**Provided entries:**
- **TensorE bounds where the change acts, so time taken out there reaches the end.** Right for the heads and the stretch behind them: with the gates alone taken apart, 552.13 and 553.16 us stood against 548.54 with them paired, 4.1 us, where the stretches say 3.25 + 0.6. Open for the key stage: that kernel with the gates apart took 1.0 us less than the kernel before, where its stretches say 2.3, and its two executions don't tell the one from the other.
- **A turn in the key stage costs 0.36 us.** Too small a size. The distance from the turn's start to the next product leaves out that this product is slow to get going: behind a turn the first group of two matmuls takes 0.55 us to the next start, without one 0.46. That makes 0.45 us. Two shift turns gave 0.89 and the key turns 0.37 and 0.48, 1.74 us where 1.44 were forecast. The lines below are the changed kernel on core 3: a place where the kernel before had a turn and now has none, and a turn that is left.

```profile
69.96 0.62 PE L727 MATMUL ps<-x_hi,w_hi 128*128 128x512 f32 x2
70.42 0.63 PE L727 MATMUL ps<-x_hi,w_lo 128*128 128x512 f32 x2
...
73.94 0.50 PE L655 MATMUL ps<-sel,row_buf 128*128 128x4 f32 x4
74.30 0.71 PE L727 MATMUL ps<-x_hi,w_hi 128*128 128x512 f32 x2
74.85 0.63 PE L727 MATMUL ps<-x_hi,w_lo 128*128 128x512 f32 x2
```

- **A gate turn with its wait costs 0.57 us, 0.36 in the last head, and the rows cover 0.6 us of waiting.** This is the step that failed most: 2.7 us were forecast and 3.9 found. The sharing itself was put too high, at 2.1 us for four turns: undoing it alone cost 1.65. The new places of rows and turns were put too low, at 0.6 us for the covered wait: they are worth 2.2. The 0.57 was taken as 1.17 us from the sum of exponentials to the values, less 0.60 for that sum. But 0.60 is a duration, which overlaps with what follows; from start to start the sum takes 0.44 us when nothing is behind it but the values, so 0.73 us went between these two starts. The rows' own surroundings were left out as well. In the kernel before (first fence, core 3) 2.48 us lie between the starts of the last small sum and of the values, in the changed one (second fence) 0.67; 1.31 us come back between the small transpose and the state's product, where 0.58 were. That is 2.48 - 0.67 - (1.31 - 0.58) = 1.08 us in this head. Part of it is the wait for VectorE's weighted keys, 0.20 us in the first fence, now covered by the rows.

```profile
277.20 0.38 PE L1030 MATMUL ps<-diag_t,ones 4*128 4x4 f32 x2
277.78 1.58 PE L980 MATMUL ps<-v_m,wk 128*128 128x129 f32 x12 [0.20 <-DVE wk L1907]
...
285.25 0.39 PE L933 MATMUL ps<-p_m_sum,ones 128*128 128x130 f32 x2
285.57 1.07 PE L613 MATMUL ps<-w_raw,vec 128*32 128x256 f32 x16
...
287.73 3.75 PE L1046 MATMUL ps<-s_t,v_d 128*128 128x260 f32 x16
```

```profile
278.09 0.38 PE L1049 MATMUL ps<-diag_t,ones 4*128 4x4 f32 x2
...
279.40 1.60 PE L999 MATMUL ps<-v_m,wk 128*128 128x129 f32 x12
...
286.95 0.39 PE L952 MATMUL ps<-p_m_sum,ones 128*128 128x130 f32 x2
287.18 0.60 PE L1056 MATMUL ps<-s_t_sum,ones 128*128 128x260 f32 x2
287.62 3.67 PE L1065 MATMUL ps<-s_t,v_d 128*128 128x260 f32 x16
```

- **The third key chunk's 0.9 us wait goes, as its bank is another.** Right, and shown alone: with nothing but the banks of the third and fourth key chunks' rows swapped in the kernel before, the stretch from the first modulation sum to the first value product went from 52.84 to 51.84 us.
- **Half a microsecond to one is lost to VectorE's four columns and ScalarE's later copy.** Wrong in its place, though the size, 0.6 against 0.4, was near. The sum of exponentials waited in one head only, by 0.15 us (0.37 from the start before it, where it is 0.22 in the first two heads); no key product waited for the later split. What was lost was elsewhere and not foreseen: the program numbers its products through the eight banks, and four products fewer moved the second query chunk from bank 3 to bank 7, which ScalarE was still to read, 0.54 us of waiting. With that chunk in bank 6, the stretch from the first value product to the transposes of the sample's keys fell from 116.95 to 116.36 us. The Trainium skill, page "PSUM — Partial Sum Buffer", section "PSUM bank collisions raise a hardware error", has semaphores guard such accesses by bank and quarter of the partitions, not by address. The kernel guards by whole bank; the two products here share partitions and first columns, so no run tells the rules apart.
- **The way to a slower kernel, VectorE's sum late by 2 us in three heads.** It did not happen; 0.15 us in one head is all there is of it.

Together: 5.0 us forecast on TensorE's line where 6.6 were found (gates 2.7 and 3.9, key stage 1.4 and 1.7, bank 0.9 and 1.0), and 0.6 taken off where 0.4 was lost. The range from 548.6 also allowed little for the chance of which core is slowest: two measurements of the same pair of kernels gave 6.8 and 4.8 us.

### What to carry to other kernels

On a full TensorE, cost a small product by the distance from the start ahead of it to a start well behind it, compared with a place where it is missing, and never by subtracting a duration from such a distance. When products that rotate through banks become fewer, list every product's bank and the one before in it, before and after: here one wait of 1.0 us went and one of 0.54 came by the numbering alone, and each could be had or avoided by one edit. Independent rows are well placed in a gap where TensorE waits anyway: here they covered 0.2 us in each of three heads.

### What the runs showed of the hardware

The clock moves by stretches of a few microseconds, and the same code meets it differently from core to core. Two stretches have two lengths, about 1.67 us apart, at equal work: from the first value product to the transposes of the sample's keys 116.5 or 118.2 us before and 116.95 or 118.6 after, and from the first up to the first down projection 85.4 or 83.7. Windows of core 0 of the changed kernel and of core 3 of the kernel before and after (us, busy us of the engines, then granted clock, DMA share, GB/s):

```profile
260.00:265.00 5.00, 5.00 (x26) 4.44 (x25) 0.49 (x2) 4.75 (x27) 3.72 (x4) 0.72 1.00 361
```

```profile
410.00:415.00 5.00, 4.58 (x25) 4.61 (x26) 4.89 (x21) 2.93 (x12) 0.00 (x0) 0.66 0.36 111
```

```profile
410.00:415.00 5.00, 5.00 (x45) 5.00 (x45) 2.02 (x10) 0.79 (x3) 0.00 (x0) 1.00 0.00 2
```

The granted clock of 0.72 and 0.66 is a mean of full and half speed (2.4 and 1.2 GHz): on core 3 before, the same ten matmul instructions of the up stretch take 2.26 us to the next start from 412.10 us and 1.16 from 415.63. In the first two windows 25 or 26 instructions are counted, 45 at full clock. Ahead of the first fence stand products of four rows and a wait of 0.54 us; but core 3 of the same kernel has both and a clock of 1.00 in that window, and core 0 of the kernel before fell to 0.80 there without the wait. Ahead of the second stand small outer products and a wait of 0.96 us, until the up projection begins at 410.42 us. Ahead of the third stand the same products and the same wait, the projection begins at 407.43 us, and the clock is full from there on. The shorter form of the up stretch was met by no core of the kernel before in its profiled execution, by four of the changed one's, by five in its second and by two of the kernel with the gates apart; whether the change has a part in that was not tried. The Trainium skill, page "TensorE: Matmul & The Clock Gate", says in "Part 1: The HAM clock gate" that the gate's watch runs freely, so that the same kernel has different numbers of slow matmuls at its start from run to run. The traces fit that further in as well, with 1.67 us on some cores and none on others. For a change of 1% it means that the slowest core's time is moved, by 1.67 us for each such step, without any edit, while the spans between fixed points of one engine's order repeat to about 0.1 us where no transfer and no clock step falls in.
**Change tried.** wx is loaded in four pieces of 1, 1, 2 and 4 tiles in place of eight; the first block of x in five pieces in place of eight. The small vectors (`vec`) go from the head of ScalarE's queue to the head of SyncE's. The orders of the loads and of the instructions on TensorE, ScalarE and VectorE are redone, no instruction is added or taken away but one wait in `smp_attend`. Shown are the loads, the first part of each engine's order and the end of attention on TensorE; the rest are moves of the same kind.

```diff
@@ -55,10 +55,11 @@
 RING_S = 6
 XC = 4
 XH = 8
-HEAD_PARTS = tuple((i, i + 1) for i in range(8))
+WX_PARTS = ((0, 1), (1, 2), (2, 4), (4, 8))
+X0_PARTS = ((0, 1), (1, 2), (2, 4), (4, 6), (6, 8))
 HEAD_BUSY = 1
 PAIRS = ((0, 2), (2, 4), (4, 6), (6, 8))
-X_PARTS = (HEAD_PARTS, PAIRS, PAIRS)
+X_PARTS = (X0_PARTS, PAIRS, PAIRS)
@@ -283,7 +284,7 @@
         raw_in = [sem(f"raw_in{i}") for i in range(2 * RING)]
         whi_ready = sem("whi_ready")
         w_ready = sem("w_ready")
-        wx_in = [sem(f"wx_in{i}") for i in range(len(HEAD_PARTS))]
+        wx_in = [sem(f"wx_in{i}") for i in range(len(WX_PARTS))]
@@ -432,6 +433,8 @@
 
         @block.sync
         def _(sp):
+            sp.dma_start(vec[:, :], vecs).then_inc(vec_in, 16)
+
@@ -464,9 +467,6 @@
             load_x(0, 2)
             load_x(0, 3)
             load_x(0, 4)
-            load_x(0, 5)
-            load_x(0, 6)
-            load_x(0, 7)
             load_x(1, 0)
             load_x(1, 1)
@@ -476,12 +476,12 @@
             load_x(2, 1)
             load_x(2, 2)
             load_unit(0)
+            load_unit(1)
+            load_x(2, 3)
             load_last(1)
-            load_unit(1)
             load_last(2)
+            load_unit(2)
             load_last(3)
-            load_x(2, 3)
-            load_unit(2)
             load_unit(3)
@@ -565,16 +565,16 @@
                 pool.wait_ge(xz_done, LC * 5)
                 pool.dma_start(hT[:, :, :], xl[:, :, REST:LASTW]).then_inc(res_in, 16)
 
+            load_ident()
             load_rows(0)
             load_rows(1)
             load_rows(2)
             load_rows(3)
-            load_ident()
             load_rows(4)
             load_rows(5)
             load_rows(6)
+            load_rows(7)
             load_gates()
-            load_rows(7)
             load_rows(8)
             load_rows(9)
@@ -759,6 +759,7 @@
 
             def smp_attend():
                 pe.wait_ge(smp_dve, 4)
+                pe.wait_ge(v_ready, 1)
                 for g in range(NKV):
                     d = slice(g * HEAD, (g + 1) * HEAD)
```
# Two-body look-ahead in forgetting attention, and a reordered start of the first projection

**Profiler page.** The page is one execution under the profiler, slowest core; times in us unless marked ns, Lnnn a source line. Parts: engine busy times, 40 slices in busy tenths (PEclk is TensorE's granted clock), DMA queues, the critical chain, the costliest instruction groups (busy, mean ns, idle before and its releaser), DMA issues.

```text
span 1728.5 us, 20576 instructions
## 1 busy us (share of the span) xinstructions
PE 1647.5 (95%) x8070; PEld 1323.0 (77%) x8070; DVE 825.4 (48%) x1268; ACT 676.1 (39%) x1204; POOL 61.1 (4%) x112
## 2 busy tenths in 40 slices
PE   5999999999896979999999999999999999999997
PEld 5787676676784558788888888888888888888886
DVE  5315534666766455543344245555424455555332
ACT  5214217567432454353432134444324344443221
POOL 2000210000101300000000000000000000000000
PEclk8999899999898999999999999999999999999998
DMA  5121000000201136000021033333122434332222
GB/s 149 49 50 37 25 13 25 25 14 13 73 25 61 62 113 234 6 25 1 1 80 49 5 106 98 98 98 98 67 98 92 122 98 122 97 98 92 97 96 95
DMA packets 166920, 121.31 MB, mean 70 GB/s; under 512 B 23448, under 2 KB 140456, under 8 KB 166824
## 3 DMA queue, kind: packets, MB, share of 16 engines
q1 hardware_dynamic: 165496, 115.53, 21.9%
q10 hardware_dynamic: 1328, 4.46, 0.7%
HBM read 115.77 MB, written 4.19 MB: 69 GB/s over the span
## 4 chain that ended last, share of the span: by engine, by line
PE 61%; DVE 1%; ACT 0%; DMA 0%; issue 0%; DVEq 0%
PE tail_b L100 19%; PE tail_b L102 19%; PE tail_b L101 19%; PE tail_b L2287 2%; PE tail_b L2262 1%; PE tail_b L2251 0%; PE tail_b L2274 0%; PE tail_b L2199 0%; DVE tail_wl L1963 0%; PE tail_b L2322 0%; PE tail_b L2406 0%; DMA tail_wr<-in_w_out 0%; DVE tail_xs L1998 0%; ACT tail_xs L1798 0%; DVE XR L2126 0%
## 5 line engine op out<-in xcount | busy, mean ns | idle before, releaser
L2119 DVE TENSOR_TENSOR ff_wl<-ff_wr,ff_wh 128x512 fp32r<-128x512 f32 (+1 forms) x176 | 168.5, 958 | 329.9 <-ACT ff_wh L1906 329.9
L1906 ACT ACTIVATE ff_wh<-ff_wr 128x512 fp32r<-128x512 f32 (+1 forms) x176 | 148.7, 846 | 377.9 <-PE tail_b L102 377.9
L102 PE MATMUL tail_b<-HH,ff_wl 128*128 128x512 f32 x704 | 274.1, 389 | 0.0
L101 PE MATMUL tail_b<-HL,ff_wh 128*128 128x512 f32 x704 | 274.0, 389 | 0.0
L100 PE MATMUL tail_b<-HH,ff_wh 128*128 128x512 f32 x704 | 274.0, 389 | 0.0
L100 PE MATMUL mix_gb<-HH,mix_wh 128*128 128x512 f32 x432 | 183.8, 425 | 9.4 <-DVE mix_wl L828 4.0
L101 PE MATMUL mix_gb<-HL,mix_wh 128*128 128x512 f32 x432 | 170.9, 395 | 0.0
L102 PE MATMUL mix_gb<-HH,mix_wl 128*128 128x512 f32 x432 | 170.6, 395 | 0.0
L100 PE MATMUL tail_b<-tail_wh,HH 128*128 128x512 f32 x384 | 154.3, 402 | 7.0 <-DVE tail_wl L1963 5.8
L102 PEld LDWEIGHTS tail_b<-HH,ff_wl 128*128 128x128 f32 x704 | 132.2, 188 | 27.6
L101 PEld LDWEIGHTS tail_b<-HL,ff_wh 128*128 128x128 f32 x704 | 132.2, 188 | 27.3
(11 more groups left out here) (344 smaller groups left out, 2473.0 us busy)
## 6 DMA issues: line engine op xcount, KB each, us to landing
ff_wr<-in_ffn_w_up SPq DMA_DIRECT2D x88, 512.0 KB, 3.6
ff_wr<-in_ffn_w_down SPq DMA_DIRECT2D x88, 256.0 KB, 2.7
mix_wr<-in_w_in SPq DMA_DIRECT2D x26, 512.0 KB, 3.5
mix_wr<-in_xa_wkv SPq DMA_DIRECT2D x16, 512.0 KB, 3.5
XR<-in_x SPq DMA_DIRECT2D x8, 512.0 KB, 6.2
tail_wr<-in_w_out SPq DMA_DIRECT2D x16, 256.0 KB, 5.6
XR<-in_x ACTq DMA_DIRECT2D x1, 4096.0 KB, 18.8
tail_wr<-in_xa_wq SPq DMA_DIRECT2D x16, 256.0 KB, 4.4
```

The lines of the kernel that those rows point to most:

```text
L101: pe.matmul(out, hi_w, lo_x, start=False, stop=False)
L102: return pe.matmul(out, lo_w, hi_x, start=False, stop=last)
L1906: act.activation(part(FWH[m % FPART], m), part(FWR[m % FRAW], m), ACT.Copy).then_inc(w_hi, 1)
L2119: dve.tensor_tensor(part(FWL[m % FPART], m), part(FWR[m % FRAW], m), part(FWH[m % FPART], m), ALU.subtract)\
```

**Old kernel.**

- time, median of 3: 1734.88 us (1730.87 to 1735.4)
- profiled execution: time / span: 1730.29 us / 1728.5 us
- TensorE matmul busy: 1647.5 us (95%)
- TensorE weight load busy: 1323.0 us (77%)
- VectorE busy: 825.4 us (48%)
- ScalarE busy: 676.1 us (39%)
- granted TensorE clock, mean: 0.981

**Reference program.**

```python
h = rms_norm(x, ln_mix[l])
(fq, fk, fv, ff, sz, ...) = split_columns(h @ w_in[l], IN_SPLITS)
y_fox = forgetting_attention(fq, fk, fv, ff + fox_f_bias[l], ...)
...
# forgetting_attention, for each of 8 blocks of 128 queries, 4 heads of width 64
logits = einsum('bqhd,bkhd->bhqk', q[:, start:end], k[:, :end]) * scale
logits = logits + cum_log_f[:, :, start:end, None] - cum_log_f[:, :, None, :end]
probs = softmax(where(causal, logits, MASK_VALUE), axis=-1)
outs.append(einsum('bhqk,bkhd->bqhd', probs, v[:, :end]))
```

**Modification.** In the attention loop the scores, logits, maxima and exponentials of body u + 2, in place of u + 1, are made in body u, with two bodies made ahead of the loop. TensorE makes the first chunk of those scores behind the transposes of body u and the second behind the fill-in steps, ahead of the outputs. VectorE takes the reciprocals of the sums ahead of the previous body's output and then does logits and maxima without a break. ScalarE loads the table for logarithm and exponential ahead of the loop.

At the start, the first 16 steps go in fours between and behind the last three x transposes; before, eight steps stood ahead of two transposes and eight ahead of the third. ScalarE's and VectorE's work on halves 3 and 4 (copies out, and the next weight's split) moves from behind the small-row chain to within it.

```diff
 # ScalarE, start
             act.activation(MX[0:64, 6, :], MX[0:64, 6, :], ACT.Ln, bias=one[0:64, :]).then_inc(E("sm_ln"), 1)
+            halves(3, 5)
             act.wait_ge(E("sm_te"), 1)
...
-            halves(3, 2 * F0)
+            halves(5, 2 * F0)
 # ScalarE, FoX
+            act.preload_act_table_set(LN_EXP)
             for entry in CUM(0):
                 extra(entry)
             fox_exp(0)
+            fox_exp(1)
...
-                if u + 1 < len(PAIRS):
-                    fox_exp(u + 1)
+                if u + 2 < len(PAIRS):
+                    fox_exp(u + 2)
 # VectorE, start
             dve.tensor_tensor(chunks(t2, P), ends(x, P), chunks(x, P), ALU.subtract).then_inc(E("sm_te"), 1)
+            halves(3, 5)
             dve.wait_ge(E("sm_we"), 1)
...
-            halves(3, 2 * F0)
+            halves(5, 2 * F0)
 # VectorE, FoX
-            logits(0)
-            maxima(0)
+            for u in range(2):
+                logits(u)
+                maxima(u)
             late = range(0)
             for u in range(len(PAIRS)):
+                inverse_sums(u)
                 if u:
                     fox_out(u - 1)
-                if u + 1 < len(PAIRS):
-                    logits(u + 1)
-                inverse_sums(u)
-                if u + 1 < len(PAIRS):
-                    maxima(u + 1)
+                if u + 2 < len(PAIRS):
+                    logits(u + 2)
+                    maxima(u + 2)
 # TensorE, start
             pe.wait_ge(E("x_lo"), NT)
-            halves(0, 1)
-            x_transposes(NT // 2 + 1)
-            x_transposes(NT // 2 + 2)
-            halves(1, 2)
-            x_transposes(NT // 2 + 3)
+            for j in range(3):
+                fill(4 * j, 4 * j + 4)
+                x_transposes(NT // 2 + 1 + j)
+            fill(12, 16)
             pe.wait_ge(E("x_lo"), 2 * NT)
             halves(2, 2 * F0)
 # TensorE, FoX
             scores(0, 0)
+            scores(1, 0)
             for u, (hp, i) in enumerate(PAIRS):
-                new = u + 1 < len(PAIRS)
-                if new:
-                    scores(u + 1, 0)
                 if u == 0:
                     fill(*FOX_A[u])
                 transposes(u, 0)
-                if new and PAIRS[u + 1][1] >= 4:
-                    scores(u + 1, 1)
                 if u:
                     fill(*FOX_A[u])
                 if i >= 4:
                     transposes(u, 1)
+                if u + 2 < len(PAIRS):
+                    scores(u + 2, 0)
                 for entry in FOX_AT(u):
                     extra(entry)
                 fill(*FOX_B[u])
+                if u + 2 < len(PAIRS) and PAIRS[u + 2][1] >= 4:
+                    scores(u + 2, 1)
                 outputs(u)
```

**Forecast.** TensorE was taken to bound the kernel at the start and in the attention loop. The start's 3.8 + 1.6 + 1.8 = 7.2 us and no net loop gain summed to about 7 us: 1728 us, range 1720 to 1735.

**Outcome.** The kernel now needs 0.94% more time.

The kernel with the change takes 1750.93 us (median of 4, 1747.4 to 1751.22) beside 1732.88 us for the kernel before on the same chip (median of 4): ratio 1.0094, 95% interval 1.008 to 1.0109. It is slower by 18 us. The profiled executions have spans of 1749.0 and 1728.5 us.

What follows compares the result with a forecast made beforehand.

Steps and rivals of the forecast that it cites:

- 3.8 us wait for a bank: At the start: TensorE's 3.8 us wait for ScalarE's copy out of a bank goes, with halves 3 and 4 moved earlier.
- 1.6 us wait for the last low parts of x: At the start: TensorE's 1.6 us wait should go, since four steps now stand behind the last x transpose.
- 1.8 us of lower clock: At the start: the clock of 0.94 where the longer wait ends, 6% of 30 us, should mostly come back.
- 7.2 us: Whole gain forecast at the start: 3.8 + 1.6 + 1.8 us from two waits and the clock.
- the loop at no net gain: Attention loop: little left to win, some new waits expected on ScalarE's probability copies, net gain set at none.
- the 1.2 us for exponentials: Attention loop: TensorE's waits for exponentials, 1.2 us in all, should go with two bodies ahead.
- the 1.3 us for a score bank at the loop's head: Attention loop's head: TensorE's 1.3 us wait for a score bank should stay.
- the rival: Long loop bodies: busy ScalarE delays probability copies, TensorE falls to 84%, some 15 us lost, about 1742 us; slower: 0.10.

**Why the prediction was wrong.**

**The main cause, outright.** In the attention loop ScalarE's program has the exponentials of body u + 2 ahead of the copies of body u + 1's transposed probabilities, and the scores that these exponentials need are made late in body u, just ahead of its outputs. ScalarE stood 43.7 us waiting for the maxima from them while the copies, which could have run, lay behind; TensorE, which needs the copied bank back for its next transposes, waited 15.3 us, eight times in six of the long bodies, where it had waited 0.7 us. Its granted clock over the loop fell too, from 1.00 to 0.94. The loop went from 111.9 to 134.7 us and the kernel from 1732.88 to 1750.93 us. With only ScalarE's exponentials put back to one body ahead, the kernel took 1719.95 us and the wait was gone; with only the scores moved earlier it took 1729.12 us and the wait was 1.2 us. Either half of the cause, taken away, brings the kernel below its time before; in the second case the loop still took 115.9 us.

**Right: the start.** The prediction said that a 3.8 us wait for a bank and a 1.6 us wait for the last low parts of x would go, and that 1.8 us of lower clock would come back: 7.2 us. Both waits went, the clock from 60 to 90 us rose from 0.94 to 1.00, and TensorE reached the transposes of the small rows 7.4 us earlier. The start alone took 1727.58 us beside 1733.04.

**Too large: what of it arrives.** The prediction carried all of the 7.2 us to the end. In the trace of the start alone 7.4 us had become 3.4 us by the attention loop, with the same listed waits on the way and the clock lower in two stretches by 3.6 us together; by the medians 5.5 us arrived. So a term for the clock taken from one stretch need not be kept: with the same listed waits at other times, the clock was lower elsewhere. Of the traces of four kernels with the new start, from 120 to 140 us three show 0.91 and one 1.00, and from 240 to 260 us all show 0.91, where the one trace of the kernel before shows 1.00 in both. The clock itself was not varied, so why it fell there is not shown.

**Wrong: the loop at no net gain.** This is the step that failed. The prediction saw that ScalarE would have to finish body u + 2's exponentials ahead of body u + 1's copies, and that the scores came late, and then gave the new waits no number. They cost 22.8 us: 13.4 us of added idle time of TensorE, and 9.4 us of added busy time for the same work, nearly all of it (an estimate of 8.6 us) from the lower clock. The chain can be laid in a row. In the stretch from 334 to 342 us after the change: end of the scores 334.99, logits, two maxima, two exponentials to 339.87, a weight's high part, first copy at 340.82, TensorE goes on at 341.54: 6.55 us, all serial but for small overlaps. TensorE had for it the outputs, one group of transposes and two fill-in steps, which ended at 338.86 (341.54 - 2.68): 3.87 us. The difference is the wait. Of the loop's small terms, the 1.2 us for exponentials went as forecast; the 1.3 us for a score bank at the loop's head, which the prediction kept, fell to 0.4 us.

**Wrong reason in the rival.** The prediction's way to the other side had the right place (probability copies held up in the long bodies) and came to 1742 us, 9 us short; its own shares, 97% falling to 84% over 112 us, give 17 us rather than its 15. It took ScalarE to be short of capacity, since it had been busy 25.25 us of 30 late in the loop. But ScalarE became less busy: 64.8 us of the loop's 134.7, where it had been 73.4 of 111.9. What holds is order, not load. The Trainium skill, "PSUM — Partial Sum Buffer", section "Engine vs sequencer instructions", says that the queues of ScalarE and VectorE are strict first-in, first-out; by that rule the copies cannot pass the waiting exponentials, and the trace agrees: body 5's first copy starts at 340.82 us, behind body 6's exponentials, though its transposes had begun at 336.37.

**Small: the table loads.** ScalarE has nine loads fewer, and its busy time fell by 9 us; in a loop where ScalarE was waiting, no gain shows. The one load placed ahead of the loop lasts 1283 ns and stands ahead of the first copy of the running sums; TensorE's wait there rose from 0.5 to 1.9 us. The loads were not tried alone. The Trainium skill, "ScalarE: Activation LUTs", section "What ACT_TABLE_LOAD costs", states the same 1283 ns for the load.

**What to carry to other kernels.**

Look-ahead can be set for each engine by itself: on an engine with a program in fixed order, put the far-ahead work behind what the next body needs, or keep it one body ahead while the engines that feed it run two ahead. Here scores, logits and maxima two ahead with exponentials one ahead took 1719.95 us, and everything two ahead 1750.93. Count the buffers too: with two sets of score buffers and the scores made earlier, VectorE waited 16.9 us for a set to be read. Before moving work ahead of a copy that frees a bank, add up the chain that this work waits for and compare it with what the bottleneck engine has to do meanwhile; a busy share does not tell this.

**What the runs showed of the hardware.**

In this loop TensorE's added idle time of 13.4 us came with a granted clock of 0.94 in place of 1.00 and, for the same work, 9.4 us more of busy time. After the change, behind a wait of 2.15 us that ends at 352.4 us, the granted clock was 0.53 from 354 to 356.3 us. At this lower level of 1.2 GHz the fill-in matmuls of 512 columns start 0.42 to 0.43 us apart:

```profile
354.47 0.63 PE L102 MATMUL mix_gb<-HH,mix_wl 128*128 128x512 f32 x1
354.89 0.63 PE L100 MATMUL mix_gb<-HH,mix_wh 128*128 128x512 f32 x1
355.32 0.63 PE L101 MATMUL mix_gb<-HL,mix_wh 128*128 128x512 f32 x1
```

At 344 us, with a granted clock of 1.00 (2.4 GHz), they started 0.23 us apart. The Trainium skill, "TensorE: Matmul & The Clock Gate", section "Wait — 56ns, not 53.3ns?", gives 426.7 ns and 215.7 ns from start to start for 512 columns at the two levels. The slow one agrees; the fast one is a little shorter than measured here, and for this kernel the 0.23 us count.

**Exercise directions:** Look above for the line with "- 3.8 us wait" and the line with "prediction was wrong.**". Retype those two lines and every line between them exactly, adding nothing.

**Written reply:**
- 3.8 us wait for a bank: At the start: TensorE's 3.8 us wait for ScalarE's copy out of a bank goes, with halves 3 and 4 moved earlier.
- 1.6 us wait for the last low parts of x: At the start: TensorE's 1.6 us wait should go, since four steps now stand behind the last x transpose.
- 1.8 us of lower clock: At the start: the clock of 0.94 where the longer wait ends, 6% of 30 us, should mostly come back.
- 7.2 us: Whole gain forecast at the start: 3.8 + 1.6 + 1.8 us from two waits and the clock.
- the loop at no net gain: Attention loop: little left to win, some new waits expected on ScalarE's probability copies, net gain set at none.
- the 1.2 us for exponentials: Attention loop: TensorE's waits for exponentials, 1.2 us in all, should go with two bodies ahead.
- the 1.3 us for a score bank at the loop's head: Attention loop's head: TensorE's 1.3 us wait for a score bank should stay.
- the rival: Long loop bodies: busy ScalarE delays probability copies, TensorE falls to 84%, some 15 us lost, about 1742 us; slower: 0.10.

**Why the prediction was wrong.**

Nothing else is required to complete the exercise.